• _WORK REQUIRED_
Below are some records. Count the lines with "value" in them and give nothing but the total.

• _RECORDS FOR PROCESSING_

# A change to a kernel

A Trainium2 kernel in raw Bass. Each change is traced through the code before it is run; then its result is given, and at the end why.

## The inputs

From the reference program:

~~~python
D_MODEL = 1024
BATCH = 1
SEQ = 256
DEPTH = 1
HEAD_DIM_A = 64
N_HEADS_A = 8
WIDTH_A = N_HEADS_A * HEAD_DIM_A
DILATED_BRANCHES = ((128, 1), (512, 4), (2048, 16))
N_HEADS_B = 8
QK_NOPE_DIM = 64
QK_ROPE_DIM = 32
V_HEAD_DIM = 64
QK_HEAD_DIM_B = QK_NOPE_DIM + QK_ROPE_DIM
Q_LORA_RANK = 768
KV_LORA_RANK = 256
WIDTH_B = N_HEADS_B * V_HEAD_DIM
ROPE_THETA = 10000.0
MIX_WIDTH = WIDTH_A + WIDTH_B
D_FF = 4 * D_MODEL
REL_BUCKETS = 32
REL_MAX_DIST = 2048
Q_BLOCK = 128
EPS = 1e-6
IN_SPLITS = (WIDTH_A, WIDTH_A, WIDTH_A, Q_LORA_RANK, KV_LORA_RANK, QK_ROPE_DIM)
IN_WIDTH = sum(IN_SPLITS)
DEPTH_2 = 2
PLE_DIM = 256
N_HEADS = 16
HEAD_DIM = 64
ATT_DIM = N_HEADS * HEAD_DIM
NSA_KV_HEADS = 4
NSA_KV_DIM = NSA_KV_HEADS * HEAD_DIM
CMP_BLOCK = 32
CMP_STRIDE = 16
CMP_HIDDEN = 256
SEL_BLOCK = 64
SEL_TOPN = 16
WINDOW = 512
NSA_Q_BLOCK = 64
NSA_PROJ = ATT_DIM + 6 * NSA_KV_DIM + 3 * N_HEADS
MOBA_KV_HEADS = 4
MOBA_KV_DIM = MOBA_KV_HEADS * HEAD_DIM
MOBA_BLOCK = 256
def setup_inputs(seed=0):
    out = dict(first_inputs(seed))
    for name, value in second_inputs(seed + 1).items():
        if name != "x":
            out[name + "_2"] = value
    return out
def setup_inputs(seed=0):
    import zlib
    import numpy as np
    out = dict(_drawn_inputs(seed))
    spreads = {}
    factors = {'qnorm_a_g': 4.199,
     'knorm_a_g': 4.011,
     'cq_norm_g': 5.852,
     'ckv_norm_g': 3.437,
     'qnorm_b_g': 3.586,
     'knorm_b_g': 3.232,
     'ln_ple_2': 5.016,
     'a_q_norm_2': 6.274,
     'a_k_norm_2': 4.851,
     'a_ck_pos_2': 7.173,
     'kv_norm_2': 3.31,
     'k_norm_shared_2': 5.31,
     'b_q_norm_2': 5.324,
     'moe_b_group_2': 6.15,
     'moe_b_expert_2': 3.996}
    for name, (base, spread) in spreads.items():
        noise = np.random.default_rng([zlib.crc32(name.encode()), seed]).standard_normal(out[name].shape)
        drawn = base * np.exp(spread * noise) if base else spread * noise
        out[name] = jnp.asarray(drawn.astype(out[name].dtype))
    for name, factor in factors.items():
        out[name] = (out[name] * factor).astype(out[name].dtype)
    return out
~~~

• _ANSWER TO THIS PROBLEM_
2